Task description:
Look through the entries for the string "hardware", and copy each line that holds it.
══ Raw data
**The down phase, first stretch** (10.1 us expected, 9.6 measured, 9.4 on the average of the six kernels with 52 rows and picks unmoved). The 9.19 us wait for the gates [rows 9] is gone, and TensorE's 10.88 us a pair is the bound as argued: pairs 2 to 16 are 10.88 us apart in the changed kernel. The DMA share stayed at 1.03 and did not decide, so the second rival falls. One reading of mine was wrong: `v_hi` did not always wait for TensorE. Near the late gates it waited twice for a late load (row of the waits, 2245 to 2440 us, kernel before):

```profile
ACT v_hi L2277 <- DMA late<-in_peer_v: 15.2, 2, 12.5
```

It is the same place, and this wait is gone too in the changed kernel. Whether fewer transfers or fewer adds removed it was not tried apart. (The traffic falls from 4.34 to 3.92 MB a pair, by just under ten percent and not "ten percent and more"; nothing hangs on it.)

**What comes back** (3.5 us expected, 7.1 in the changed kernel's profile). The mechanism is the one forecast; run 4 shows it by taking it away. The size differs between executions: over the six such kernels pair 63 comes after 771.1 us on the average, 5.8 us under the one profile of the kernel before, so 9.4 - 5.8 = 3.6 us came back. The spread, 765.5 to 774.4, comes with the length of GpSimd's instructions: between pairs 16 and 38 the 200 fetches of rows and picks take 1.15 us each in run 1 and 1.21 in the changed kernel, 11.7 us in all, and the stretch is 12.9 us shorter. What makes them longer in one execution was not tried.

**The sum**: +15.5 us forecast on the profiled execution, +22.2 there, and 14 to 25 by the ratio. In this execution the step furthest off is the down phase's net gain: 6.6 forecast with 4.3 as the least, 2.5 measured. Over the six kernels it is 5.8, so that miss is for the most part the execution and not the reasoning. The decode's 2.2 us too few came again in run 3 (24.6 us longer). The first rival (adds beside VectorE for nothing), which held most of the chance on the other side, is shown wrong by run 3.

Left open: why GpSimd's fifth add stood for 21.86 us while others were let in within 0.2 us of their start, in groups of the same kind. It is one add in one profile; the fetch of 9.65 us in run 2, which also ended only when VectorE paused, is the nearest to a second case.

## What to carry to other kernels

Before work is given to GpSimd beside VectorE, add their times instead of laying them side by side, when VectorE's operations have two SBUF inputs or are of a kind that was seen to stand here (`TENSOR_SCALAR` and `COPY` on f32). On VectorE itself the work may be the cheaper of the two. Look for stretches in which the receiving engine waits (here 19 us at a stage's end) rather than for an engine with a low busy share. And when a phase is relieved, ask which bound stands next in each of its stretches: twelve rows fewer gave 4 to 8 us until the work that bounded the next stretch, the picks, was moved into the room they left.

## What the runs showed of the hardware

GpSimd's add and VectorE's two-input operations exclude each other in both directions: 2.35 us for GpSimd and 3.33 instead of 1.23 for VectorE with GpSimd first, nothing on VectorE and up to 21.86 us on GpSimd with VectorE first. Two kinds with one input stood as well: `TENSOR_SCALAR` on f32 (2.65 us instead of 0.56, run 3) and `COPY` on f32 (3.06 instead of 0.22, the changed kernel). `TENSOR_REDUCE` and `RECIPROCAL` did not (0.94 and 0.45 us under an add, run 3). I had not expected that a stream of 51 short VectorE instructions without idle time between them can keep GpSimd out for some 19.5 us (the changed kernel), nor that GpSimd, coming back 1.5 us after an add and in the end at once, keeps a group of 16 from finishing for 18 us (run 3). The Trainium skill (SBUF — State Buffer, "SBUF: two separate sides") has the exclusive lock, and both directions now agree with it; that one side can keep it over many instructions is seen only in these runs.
════
══ Raw data
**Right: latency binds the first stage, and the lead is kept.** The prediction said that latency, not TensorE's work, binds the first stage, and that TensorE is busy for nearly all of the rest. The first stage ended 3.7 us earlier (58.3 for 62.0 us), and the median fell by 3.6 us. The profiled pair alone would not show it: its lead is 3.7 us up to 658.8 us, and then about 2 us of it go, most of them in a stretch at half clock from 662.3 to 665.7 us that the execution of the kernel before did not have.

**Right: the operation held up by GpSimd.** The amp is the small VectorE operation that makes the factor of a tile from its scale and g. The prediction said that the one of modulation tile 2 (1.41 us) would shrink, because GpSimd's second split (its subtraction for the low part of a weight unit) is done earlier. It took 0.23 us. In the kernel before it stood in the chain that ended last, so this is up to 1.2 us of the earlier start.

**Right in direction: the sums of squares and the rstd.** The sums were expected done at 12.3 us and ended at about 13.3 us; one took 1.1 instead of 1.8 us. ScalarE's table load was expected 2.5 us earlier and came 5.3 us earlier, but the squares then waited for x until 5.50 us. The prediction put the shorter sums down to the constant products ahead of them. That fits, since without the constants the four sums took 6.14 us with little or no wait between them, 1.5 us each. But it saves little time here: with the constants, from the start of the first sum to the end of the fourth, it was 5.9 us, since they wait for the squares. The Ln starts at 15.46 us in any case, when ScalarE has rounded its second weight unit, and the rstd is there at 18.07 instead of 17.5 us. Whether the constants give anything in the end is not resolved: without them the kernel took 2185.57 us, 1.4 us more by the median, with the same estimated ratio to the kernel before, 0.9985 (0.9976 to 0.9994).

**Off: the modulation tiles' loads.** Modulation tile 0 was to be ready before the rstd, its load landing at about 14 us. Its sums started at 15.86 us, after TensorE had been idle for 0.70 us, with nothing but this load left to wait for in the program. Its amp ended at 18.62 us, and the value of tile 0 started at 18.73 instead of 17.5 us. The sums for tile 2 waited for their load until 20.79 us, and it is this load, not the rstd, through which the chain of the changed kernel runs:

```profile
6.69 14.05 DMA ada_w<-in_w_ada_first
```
════
══ Raw data
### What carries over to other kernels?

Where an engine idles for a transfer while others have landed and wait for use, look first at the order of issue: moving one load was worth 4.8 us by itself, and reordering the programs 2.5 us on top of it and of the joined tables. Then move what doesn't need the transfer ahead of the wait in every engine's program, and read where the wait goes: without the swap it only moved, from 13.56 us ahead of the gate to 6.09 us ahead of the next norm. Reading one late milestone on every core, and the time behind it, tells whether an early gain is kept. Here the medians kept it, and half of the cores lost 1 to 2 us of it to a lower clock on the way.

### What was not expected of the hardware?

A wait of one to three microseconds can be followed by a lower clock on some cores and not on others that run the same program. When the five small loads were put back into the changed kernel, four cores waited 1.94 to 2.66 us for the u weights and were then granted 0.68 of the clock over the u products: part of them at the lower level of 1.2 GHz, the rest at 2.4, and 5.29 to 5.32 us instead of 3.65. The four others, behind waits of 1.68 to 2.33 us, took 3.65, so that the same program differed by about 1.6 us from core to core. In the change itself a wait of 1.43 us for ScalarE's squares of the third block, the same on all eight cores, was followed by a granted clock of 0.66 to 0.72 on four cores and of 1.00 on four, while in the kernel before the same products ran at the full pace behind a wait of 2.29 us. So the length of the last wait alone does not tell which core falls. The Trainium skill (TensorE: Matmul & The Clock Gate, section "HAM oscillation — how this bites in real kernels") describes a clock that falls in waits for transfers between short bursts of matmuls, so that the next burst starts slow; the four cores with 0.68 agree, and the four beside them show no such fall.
════
Answer section:
## What the runs showed of the hardware
### What was not expected of the hardware?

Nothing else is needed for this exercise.